EXERCISE GOAL: Check each line of the records below and collect those holding "PSUM".

══════

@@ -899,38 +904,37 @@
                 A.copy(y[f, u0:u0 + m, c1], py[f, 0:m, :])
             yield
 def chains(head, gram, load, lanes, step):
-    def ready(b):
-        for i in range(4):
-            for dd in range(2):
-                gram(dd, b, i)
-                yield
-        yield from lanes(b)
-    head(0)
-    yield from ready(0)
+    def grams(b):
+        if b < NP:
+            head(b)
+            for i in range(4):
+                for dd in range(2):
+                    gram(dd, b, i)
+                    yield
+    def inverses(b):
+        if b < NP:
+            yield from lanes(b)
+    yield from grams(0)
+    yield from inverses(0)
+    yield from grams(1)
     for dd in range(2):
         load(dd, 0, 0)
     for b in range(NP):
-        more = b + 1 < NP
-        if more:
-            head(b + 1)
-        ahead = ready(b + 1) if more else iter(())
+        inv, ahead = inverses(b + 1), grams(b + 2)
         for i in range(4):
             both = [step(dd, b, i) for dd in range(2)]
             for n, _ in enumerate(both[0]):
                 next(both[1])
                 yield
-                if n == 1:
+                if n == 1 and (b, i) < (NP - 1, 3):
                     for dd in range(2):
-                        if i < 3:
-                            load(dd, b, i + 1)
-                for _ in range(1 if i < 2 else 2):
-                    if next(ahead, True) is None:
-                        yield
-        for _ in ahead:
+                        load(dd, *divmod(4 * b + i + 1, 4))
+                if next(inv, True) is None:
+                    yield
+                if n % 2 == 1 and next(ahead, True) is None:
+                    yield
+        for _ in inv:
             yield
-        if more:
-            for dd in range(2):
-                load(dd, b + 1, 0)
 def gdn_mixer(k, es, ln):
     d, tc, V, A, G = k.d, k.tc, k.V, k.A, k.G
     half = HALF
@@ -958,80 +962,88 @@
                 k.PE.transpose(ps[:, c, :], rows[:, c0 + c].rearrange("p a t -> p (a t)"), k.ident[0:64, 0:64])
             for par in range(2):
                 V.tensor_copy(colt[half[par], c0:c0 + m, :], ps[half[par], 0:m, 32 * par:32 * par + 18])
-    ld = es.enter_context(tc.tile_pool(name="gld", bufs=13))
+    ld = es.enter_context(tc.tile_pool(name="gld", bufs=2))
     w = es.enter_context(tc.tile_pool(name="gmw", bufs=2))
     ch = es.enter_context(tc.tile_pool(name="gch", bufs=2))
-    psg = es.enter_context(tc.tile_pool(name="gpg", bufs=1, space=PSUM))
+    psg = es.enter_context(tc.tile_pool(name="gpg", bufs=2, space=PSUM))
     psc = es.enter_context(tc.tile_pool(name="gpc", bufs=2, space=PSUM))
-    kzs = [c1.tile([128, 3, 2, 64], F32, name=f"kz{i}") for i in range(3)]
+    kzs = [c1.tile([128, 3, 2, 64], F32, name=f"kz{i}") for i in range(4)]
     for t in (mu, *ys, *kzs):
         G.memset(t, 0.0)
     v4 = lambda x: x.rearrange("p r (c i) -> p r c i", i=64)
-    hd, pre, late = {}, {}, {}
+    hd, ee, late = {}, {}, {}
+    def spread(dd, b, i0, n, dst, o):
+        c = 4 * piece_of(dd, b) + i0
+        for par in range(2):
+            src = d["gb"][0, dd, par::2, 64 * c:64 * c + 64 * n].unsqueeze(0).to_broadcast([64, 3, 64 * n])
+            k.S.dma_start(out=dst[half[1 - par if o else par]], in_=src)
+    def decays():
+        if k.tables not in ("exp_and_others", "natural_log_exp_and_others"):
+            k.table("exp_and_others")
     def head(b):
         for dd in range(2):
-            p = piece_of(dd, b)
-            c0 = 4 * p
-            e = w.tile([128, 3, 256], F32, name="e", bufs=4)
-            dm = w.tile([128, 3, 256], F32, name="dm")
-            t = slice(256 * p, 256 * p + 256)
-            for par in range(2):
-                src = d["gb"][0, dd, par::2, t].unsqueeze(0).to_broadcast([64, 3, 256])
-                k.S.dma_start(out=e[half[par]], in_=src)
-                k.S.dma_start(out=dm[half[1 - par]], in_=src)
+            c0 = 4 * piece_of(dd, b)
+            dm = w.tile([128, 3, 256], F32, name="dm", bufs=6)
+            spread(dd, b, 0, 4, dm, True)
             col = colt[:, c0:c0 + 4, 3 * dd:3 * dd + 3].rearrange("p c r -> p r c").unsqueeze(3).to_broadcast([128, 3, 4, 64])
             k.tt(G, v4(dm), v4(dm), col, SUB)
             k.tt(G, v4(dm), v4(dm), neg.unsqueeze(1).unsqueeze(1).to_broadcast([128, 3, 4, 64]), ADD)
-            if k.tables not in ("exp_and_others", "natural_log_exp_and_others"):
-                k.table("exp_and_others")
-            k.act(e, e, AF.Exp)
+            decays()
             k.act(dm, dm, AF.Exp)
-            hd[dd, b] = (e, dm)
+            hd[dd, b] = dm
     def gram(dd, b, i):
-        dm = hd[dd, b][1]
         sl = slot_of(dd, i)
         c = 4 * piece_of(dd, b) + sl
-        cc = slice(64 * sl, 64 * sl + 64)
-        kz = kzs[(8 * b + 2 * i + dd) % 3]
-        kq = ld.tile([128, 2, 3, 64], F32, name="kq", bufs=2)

══════

EXERCISE RESULT:
-    psg = es.enter_context(tc.tile_pool(name="gpg", bufs=1, space=PSUM))
+    psg = es.enter_context(tc.tile_pool(name="gpg", bufs=2, space=PSUM))
     psc = es.enter_context(tc.tile_pool(name="gpc", bufs=2, space=PSUM))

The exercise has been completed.